_Dataset excerpts_.
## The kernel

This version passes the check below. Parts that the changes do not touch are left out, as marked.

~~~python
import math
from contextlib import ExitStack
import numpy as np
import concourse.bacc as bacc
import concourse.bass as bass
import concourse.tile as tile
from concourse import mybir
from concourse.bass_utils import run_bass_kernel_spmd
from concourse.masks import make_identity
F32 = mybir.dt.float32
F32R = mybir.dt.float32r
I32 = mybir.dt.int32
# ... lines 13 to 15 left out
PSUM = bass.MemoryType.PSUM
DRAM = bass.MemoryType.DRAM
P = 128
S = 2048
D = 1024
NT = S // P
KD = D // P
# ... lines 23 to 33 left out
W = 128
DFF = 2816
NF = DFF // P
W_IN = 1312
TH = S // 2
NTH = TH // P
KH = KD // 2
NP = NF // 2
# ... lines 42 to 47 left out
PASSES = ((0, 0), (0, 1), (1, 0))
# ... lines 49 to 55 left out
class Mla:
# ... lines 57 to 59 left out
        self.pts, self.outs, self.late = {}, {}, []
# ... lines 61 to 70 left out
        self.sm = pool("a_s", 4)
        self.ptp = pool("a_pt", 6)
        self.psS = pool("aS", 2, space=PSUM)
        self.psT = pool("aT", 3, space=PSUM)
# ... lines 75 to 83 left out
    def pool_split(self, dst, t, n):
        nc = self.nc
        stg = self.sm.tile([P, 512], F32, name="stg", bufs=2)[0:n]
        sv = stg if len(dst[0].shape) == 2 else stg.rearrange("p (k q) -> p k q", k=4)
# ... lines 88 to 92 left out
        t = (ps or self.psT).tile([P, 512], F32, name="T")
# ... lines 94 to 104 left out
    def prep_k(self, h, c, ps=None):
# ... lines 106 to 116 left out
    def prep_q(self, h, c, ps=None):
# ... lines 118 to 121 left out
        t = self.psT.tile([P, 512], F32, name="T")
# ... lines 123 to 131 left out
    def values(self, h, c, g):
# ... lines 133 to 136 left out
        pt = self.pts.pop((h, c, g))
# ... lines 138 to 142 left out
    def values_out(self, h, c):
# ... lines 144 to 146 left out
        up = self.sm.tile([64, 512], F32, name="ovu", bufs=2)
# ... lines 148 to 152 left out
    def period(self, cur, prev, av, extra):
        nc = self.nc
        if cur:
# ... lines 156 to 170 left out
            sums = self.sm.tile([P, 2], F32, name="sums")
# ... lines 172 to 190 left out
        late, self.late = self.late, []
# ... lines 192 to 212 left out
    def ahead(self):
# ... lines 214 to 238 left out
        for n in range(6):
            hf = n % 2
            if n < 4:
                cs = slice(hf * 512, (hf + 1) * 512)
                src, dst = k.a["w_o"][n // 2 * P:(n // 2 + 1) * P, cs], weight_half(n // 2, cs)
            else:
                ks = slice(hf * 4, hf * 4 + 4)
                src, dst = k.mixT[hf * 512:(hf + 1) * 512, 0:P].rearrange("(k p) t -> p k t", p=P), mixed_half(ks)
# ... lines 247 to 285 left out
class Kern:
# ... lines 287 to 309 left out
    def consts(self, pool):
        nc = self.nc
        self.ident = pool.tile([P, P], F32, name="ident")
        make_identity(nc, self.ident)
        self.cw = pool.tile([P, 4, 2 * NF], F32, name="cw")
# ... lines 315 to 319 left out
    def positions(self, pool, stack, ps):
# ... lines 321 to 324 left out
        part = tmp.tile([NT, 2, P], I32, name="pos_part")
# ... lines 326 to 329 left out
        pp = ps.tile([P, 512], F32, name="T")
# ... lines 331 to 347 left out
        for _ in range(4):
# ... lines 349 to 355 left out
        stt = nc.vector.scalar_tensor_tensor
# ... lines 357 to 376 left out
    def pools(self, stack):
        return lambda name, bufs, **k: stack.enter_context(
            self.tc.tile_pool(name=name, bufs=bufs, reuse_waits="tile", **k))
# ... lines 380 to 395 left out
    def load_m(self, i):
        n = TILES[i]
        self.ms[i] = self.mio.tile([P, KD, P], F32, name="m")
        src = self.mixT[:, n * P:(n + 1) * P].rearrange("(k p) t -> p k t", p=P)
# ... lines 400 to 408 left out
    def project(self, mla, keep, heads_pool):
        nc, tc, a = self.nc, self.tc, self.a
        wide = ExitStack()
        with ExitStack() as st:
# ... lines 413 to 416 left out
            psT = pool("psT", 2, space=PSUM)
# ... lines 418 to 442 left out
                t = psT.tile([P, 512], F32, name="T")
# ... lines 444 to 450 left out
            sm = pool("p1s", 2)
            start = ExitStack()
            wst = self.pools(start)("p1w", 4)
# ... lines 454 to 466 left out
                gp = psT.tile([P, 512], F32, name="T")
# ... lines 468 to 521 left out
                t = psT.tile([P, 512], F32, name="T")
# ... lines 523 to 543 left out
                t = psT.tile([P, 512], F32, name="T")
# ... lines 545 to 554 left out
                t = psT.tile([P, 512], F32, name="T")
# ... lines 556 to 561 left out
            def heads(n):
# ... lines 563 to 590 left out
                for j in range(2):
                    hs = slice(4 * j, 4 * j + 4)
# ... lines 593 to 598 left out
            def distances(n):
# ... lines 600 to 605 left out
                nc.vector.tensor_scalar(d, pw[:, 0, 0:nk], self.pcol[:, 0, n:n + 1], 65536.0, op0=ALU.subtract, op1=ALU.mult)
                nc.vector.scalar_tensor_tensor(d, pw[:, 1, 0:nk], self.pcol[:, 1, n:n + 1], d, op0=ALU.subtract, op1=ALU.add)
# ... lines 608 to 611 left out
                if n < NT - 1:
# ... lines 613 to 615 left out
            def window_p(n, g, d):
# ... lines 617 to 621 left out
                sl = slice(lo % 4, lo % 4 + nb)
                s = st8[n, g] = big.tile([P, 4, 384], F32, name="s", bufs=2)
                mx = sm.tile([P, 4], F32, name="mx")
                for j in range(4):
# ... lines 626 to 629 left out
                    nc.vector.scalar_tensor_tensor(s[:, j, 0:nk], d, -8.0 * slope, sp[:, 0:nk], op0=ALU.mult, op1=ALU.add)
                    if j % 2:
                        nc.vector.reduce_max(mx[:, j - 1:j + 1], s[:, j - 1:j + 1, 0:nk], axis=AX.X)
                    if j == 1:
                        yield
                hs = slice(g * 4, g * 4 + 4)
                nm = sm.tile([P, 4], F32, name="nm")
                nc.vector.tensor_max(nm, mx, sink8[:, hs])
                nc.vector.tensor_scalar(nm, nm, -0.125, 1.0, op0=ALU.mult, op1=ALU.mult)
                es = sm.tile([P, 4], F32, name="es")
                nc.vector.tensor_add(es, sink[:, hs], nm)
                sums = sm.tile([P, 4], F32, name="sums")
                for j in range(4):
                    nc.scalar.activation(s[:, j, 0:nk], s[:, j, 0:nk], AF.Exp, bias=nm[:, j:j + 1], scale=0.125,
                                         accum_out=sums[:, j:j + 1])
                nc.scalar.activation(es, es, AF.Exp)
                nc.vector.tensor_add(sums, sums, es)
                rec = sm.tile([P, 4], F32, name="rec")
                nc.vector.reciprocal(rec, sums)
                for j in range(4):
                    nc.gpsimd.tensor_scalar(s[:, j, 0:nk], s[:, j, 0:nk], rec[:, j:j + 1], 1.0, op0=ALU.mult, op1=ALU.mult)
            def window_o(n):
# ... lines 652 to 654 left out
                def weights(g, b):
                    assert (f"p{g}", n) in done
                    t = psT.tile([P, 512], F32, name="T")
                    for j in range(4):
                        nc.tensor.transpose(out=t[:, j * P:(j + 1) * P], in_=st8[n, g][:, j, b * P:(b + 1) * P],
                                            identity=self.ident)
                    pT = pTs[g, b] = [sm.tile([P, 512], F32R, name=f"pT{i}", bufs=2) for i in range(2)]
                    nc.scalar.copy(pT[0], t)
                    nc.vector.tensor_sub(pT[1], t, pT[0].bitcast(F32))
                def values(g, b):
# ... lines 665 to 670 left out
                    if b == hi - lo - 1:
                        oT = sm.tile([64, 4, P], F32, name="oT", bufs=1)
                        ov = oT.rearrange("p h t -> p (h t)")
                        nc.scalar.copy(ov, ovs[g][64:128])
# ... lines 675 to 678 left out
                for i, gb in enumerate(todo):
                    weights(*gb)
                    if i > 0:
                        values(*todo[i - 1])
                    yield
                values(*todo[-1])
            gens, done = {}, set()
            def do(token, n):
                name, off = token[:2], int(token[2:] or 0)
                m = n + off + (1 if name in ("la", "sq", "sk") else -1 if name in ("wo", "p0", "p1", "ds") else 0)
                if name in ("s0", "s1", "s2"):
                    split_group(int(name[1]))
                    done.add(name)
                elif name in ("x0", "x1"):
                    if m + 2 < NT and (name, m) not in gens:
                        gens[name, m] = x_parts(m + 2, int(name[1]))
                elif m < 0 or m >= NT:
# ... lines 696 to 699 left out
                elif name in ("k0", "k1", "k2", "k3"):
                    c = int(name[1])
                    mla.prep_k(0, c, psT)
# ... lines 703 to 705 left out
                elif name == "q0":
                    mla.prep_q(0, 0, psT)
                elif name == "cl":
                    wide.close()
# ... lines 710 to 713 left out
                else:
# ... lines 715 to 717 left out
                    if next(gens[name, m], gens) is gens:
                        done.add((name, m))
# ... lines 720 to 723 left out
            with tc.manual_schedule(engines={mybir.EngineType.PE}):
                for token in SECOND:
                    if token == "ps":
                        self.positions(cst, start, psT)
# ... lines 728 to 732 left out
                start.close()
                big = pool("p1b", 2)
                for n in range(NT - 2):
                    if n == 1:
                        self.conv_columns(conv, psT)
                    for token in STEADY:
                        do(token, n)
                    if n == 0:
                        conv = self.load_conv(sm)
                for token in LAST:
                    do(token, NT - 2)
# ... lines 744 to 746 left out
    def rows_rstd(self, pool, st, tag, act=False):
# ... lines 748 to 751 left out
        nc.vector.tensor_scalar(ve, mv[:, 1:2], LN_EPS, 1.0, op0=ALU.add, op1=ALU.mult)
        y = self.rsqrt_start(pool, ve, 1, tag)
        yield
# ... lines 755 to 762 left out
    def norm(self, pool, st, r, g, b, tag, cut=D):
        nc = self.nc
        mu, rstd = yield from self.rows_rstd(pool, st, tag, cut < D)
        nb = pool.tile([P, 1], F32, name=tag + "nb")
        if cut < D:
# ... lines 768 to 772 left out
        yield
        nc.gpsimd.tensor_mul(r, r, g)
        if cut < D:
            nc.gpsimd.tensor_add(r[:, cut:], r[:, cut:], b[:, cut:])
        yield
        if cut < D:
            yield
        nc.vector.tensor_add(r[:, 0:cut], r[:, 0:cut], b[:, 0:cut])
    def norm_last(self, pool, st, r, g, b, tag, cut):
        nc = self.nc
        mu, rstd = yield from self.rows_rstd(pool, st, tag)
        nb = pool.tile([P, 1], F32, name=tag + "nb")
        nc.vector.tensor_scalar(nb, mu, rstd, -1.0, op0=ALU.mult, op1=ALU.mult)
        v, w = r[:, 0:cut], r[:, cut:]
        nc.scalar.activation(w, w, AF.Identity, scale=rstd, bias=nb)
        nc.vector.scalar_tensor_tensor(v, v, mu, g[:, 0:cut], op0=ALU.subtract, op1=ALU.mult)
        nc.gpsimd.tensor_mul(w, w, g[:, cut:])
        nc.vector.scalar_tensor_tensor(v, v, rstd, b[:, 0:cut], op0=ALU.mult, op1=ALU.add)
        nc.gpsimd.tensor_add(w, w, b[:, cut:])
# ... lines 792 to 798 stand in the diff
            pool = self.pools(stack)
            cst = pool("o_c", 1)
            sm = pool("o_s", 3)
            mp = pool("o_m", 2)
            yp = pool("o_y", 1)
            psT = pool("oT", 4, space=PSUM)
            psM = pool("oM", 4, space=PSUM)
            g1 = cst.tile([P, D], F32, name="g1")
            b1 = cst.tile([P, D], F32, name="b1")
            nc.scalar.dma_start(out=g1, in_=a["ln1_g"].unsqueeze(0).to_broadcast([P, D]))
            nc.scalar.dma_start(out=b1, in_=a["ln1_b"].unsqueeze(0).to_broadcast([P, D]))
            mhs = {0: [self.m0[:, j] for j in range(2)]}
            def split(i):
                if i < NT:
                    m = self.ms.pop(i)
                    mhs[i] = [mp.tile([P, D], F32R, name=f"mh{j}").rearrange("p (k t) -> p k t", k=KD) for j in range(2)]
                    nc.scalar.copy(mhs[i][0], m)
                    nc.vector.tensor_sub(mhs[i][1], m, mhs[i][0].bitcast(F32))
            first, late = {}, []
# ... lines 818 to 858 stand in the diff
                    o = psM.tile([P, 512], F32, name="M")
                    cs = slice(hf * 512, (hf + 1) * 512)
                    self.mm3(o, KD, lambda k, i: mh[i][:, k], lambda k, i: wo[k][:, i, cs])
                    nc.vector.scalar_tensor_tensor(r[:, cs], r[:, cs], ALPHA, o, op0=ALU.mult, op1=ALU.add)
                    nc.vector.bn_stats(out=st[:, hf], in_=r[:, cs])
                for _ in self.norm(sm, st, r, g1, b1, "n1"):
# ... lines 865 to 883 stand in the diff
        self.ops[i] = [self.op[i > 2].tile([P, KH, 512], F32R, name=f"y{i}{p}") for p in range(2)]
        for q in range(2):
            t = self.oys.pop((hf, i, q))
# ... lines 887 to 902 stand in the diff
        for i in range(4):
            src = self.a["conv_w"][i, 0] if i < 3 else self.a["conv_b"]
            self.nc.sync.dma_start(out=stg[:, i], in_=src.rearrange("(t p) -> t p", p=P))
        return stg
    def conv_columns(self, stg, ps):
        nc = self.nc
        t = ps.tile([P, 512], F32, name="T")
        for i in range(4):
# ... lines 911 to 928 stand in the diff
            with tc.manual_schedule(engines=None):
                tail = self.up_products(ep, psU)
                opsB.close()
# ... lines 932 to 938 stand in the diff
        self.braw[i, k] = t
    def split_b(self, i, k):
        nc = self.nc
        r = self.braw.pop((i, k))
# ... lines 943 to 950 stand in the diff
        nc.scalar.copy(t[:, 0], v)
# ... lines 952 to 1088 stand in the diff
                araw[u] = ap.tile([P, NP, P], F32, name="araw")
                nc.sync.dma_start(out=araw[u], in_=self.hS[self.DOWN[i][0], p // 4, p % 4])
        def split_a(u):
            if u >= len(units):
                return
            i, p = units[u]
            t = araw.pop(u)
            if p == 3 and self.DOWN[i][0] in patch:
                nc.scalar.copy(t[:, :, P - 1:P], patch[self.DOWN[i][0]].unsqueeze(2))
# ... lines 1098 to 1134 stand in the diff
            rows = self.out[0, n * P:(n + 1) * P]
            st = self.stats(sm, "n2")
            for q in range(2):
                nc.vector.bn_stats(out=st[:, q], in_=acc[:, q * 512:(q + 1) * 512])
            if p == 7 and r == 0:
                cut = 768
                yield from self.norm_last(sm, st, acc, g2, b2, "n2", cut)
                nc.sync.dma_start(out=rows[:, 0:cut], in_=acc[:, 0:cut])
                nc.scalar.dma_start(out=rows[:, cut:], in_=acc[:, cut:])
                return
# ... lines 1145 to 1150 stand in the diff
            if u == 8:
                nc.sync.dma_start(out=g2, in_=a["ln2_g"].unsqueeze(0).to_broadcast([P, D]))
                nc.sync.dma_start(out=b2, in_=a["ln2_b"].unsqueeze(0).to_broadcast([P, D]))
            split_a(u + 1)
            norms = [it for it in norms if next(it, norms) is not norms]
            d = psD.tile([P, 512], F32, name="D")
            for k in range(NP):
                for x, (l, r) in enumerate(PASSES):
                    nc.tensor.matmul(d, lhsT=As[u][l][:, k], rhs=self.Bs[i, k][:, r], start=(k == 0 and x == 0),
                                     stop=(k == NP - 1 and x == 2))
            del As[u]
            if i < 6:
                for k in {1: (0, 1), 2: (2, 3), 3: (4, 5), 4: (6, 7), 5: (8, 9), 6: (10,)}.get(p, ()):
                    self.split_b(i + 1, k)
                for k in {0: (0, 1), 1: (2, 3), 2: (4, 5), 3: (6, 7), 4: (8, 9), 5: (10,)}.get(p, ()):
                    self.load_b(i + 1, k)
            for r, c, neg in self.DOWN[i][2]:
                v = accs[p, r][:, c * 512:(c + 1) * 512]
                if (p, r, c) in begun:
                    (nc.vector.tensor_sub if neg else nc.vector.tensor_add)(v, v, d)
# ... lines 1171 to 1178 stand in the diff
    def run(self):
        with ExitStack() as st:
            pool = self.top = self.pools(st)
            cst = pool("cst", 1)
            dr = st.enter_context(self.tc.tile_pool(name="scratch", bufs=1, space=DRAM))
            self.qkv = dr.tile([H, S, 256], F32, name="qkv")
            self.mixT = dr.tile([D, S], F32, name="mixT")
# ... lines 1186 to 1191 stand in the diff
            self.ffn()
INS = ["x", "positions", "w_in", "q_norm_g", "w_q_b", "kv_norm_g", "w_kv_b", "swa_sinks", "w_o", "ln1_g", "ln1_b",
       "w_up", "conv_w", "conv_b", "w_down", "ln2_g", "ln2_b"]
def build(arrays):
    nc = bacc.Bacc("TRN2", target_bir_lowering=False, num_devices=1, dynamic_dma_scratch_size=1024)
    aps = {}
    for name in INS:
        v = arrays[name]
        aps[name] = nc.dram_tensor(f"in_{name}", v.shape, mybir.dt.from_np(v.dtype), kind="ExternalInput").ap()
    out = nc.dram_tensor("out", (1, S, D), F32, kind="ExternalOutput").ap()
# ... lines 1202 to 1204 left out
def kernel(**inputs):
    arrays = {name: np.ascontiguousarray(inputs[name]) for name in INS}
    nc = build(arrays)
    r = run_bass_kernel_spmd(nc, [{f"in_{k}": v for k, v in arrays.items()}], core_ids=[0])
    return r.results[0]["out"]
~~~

_Task goal_.
Copy, exactly and only, the lines above that begin with the one containing "k][:, r], start=(k" and finish with the one containing "self.load_b(i + 1, k)".

_Expected answer_.
                    nc.tensor.matmul(d, lhsT=As[u][l][:, k], rhs=self.Bs[i, k][:, r], start=(k == 0 and x == 0),
                                     stop=(k == NP - 1 and x == 2))
            del As[u]
            if i < 6:
                for k in {1: (0, 1), 2: (2, 3), 3: (4, 5), 4: (6, 7), 5: (8, 9), 6: (10,)}.get(p, ()):
                    self.split_b(i + 1, k)
                for k in {0: (0, 1), 1: (2, 3), 2: (4, 5), 3: (6, 7), 4: (8, 9), 5: (10,)}.get(p, ()):
                    self.load_b(i + 1, k)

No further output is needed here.